_Task instructions_: After locating the line that contains "clock | 0.989 |" in the following entries, reproduce it and each later line exactly, including the last.

________

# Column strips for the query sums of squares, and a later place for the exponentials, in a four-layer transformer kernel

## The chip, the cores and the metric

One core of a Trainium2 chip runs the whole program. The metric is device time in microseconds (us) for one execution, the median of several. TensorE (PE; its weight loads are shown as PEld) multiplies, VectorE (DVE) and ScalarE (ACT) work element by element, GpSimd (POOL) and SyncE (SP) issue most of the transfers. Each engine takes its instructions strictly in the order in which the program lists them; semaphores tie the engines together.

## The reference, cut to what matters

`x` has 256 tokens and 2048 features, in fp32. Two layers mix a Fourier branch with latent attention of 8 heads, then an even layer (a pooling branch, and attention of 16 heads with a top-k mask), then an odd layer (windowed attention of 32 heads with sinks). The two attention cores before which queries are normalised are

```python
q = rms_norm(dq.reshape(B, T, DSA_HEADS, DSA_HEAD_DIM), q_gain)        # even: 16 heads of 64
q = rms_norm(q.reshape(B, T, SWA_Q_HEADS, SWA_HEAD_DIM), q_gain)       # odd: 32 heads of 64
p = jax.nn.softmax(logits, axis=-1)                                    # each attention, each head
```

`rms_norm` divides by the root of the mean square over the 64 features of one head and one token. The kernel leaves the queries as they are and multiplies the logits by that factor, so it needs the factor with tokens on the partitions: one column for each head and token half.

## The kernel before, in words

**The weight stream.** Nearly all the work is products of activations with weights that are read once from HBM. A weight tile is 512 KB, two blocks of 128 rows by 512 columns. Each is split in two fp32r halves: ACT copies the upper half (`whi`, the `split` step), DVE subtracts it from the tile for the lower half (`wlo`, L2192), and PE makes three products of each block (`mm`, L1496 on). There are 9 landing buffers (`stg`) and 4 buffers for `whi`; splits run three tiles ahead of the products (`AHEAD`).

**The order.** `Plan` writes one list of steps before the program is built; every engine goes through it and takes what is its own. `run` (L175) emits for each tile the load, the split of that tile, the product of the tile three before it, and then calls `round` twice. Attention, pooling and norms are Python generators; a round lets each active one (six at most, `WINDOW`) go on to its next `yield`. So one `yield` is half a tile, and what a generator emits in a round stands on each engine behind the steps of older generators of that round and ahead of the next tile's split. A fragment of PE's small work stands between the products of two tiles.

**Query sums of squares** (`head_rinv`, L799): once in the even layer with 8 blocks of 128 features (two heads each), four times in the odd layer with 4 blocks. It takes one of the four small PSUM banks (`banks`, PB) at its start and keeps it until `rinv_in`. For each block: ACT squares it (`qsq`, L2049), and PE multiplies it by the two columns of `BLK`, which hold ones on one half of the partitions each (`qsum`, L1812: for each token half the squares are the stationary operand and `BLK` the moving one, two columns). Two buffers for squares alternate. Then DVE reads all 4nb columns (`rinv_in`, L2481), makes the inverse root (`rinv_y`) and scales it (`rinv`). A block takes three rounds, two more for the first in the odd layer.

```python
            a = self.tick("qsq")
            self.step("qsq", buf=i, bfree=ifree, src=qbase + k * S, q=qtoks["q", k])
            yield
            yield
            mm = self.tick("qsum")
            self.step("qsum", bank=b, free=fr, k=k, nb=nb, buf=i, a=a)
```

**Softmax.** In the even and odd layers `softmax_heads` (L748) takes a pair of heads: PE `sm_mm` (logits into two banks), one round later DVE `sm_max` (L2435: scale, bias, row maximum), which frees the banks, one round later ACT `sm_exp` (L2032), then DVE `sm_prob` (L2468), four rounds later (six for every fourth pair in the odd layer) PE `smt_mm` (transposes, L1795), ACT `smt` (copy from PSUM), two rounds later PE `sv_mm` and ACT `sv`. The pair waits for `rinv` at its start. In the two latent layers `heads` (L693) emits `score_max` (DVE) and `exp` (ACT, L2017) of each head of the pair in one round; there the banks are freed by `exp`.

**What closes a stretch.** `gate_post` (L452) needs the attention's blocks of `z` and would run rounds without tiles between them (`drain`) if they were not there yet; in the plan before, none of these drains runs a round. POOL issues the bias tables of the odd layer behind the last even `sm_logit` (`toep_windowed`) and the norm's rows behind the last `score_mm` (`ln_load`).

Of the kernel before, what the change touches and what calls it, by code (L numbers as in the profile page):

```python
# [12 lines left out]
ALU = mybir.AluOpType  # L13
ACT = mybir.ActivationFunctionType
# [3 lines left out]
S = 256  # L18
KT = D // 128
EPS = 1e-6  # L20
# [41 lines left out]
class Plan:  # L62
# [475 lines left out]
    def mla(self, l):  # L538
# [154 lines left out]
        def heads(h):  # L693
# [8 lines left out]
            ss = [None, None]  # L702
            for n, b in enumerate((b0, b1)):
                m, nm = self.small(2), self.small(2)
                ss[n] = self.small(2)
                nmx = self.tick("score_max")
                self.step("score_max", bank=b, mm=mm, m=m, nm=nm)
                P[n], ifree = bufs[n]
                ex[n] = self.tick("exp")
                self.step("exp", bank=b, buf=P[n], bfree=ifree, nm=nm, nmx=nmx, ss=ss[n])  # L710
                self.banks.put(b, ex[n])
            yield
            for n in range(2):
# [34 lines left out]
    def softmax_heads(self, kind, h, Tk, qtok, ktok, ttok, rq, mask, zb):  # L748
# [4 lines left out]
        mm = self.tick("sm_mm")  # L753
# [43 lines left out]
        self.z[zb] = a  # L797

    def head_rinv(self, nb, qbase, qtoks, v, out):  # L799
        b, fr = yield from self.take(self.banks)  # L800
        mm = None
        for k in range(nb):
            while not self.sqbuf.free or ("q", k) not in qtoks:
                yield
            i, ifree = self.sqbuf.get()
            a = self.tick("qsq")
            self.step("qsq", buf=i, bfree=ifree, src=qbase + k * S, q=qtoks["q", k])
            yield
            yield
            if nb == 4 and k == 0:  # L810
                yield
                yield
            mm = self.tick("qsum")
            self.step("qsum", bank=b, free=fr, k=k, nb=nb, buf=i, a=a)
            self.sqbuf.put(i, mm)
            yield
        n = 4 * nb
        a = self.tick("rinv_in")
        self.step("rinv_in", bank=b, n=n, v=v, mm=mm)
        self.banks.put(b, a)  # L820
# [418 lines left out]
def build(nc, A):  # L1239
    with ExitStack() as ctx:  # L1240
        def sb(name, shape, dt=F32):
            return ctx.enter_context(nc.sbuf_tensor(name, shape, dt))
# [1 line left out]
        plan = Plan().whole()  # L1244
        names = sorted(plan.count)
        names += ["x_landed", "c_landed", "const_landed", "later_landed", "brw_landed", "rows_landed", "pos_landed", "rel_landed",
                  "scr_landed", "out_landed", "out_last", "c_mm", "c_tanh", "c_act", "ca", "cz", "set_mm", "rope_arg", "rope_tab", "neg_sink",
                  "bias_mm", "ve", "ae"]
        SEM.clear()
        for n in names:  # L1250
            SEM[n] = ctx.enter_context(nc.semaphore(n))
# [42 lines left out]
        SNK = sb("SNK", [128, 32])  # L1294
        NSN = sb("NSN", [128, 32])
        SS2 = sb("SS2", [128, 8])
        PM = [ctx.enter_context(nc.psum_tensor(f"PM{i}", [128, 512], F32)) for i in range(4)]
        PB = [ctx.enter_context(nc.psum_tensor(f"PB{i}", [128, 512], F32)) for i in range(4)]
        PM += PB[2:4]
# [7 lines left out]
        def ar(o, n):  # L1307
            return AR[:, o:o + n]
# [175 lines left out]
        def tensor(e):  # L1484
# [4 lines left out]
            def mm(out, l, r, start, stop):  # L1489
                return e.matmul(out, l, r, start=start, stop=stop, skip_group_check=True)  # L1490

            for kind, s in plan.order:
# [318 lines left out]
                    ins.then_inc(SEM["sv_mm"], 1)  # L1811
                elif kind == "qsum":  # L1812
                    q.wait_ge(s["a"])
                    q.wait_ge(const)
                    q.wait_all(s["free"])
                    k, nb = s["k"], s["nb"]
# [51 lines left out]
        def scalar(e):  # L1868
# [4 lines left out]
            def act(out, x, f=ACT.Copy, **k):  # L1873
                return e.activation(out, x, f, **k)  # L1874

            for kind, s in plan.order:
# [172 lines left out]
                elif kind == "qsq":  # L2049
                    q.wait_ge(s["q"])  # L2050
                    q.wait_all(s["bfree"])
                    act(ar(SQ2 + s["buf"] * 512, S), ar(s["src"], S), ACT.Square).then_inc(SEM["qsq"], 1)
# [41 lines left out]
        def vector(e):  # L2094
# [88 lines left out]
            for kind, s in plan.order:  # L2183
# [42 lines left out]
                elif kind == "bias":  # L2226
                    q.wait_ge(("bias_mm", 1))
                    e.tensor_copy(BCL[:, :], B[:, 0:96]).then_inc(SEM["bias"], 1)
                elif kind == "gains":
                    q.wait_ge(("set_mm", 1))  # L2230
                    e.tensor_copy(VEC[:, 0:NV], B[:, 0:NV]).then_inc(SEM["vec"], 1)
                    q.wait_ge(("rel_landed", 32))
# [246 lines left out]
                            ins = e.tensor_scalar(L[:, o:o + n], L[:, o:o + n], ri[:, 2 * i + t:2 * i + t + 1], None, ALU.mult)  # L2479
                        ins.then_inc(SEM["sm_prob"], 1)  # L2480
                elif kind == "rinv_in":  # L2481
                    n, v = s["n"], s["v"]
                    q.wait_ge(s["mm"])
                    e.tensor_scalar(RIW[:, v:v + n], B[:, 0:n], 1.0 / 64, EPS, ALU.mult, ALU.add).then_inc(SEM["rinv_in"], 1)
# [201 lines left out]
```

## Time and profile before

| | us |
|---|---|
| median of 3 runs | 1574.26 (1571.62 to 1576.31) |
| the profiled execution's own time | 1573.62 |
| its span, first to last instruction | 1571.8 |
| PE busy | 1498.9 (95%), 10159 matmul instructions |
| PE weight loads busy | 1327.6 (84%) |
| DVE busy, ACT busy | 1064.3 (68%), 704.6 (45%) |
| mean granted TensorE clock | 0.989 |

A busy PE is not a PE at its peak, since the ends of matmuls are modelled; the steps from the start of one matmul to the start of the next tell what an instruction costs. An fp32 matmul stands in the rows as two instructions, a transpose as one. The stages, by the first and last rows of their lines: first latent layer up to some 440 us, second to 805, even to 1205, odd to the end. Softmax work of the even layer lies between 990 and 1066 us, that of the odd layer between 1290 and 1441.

________

_Exercise response_:
| mean granted TensorE clock | 0.989 |

A busy PE is not a PE at its peak, since the ends of matmuls are modelled; the steps from the start of one matmul to the start of the next tell what an instruction costs. An fp32 matmul stands in the rows as two instructions, a transpose as one. The stages, by the first and last rows of their lines: first latent layer up to some 440 us, second to 805, even to 1205, odd to the end. Softmax work of the even layer lies between 990 and 1066 us, that of the odd layer between 1290 and 1441.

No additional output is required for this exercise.